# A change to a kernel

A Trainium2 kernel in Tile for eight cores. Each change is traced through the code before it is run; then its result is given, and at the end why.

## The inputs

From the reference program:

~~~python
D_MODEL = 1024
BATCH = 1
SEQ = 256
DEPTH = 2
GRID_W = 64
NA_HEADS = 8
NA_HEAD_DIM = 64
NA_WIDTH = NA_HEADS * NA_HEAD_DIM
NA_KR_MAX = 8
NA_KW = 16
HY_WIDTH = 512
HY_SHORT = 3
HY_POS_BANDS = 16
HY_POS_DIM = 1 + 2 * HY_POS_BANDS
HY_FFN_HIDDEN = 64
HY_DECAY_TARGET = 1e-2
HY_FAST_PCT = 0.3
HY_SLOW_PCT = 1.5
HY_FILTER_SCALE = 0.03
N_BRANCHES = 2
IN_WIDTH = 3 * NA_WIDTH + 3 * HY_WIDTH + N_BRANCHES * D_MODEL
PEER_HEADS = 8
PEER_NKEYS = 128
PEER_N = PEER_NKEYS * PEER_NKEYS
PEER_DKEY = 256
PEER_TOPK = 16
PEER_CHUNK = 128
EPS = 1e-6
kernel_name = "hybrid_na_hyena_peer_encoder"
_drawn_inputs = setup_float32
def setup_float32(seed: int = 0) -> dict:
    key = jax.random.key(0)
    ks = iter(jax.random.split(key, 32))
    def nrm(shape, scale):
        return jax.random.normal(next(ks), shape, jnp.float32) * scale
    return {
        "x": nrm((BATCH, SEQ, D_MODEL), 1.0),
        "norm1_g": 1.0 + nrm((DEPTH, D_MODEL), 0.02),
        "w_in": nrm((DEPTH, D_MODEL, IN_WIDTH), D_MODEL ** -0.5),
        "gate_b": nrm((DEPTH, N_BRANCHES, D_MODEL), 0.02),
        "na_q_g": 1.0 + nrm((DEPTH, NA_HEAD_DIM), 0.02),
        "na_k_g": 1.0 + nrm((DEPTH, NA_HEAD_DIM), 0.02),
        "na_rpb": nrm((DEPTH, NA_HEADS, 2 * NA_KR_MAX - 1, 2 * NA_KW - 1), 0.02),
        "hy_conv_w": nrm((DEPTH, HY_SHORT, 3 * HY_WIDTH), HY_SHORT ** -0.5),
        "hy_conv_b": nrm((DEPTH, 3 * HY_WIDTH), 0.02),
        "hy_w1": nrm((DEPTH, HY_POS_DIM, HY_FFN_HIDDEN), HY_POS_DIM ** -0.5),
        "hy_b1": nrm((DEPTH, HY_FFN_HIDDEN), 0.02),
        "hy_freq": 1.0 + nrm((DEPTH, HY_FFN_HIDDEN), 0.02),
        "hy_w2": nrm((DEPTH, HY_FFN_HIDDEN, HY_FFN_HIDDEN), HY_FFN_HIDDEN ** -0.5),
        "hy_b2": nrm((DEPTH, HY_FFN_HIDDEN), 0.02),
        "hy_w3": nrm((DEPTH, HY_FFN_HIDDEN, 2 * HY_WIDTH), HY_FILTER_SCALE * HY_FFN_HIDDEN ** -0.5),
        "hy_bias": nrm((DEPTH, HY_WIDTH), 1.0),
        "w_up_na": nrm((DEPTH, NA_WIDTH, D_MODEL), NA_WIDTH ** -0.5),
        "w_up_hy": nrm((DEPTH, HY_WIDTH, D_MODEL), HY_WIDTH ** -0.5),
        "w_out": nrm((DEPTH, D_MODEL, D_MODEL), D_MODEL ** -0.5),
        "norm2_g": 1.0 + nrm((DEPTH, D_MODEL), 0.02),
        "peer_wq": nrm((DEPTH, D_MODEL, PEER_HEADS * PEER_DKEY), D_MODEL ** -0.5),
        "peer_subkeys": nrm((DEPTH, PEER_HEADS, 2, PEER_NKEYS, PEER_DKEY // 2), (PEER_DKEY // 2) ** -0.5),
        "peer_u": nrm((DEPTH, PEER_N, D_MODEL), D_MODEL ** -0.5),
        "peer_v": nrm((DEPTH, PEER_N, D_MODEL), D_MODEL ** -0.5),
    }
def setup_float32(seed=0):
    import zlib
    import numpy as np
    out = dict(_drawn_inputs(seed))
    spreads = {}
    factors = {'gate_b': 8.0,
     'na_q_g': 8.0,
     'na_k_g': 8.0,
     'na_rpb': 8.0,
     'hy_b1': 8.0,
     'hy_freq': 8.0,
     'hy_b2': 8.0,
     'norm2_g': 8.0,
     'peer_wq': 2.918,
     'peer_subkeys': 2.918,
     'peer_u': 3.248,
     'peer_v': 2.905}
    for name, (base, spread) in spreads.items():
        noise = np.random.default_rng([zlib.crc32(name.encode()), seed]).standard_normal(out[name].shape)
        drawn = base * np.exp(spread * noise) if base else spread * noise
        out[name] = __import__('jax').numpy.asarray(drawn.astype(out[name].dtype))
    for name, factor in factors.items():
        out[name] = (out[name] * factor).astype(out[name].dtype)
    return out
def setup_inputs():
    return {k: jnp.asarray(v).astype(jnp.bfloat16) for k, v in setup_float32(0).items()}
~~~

Task to complete: Write out again only the lines from the one with "jnp.asarray(v).astype(jnp.bfloat16) for k, v" through the last line of the records above. Keep every word as it stands.

Exercise output:
    return {k: jnp.asarray(v).astype(jnp.bfloat16) for k, v in setup_float32(0).items()}
~~~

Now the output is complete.